• Records:
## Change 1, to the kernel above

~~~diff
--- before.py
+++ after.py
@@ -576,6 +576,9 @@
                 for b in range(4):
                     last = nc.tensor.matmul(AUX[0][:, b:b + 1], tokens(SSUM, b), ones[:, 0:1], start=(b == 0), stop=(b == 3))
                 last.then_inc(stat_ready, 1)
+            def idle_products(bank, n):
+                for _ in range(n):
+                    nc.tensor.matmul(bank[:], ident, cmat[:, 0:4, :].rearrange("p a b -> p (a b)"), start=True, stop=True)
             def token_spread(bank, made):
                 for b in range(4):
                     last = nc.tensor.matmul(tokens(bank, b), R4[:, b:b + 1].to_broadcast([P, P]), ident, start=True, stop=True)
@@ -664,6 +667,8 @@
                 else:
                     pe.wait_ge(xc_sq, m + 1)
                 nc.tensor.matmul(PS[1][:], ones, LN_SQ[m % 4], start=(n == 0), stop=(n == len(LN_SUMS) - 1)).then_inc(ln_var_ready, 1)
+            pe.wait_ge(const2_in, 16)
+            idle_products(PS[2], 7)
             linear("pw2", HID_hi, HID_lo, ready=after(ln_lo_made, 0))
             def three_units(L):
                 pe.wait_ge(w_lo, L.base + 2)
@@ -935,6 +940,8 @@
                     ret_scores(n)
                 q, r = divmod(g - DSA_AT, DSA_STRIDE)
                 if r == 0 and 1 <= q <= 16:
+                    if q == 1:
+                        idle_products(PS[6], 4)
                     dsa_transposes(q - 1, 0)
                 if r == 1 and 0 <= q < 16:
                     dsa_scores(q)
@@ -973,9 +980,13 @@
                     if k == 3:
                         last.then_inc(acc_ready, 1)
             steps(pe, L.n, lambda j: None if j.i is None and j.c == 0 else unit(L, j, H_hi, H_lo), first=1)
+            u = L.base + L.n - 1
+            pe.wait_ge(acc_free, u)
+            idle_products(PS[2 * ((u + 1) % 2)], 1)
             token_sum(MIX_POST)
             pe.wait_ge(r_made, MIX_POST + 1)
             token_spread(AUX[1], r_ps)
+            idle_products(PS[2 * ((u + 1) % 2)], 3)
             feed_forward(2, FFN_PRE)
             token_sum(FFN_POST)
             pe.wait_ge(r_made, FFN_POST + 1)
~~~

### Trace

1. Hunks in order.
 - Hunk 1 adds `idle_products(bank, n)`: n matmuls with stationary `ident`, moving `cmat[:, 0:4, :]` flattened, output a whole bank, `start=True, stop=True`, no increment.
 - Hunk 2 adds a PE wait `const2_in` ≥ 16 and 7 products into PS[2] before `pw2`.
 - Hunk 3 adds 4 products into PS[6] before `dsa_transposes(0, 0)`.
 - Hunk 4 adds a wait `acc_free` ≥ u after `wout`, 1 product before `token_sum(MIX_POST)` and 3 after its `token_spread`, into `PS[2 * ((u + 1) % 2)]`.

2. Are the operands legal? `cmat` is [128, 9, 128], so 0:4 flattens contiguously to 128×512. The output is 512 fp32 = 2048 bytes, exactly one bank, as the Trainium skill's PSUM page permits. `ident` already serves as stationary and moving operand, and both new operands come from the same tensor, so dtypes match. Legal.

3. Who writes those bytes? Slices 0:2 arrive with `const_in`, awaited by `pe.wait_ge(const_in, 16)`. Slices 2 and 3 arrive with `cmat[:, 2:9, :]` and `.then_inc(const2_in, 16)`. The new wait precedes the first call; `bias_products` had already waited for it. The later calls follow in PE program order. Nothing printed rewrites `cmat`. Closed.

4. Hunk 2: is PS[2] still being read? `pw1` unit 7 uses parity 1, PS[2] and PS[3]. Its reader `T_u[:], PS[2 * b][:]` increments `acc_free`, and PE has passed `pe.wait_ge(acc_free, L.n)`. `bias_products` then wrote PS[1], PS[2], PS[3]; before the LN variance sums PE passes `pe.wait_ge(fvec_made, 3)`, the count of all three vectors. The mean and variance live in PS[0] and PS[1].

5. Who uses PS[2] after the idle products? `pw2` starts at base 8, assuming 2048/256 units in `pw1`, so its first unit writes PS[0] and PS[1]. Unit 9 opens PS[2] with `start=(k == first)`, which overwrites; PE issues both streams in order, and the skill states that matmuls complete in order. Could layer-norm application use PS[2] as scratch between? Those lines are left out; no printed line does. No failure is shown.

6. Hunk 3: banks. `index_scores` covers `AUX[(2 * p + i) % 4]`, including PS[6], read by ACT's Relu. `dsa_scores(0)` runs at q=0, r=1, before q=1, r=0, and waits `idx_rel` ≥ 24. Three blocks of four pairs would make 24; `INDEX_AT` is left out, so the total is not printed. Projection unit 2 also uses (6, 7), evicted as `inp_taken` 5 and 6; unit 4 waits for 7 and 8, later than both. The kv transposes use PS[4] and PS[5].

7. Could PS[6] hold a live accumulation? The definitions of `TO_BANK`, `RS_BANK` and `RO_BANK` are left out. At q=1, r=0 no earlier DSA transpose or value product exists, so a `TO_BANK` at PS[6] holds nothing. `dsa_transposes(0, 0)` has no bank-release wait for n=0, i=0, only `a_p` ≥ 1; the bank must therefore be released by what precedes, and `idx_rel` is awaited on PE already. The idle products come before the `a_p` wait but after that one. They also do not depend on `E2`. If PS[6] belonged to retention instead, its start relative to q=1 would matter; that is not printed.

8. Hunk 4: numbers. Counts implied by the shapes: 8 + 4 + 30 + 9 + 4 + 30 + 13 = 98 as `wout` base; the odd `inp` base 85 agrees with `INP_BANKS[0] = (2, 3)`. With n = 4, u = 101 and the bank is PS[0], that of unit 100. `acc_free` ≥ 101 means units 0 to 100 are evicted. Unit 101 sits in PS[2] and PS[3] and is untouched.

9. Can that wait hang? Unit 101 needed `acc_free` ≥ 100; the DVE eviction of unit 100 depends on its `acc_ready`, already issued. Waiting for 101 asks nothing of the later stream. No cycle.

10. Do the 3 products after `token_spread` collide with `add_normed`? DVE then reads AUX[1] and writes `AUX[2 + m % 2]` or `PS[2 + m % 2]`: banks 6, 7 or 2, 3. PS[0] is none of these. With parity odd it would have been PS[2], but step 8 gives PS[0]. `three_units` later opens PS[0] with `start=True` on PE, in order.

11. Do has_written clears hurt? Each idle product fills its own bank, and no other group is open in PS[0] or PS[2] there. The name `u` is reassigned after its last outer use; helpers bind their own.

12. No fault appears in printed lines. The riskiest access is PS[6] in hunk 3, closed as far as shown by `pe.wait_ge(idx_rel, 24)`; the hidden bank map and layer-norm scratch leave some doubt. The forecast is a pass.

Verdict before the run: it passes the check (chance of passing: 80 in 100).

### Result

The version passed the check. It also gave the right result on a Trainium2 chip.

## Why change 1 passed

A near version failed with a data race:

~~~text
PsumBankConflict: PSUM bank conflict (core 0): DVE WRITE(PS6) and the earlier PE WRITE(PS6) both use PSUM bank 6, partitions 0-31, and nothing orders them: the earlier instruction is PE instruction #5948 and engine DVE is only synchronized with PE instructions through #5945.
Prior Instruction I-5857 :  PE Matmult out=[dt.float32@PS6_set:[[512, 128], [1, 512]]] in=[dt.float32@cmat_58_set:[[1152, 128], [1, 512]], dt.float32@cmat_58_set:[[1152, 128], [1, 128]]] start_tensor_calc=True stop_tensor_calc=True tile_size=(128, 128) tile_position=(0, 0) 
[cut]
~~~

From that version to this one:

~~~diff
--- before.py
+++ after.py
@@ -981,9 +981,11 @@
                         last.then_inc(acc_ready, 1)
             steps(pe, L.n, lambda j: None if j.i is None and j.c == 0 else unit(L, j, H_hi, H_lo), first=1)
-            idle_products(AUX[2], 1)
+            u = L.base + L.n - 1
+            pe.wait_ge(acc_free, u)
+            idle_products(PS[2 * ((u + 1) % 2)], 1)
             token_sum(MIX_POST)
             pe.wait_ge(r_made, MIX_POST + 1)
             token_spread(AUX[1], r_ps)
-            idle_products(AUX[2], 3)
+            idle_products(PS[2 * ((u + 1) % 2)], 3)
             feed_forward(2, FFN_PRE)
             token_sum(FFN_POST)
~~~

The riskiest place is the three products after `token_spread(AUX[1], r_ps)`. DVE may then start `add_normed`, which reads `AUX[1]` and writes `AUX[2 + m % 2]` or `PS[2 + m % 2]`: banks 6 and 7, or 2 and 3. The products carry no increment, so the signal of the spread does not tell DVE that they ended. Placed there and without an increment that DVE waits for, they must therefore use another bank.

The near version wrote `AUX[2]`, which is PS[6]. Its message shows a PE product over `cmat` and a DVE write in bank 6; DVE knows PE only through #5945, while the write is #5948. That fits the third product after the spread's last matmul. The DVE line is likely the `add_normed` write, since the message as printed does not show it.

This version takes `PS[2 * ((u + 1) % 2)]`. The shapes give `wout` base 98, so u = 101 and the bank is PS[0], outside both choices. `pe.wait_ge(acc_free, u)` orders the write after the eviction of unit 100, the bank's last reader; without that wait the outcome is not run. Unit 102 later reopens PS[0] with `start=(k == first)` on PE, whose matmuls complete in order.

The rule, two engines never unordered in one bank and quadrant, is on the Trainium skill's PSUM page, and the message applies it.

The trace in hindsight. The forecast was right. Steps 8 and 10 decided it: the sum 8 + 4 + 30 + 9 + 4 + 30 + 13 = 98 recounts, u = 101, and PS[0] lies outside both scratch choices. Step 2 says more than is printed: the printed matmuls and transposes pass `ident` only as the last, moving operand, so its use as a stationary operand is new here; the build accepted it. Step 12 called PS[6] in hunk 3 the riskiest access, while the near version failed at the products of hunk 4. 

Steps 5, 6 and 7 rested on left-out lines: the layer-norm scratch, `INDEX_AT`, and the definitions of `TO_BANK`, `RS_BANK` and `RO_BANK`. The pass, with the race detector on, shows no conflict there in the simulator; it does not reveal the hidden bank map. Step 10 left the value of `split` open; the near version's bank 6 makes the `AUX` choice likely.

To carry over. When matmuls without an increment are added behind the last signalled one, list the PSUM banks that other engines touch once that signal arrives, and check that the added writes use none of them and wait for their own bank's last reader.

• Work to be completed: Using the records above, copy each line that contains "passes".

• Your solution:
4. Hunk 2: is PS[2] still being read? `pw1` unit 7 uses parity 1, PS[2] and PS[3]. Its reader `T_u[:], PS[2 * b][:]` increments `acc_free`, and PE has passed `pe.wait_ge(acc_free, L.n)`. `bias_products` then wrote PS[1], PS[2], PS[3]; before the LN variance sums PE passes `pe.wait_ge(fvec_made, 3)`, the count of all three vectors. The mean and variance live in PS[0] and PS[1].
Verdict before the run: it passes the check (chance of passing: 80 in 100).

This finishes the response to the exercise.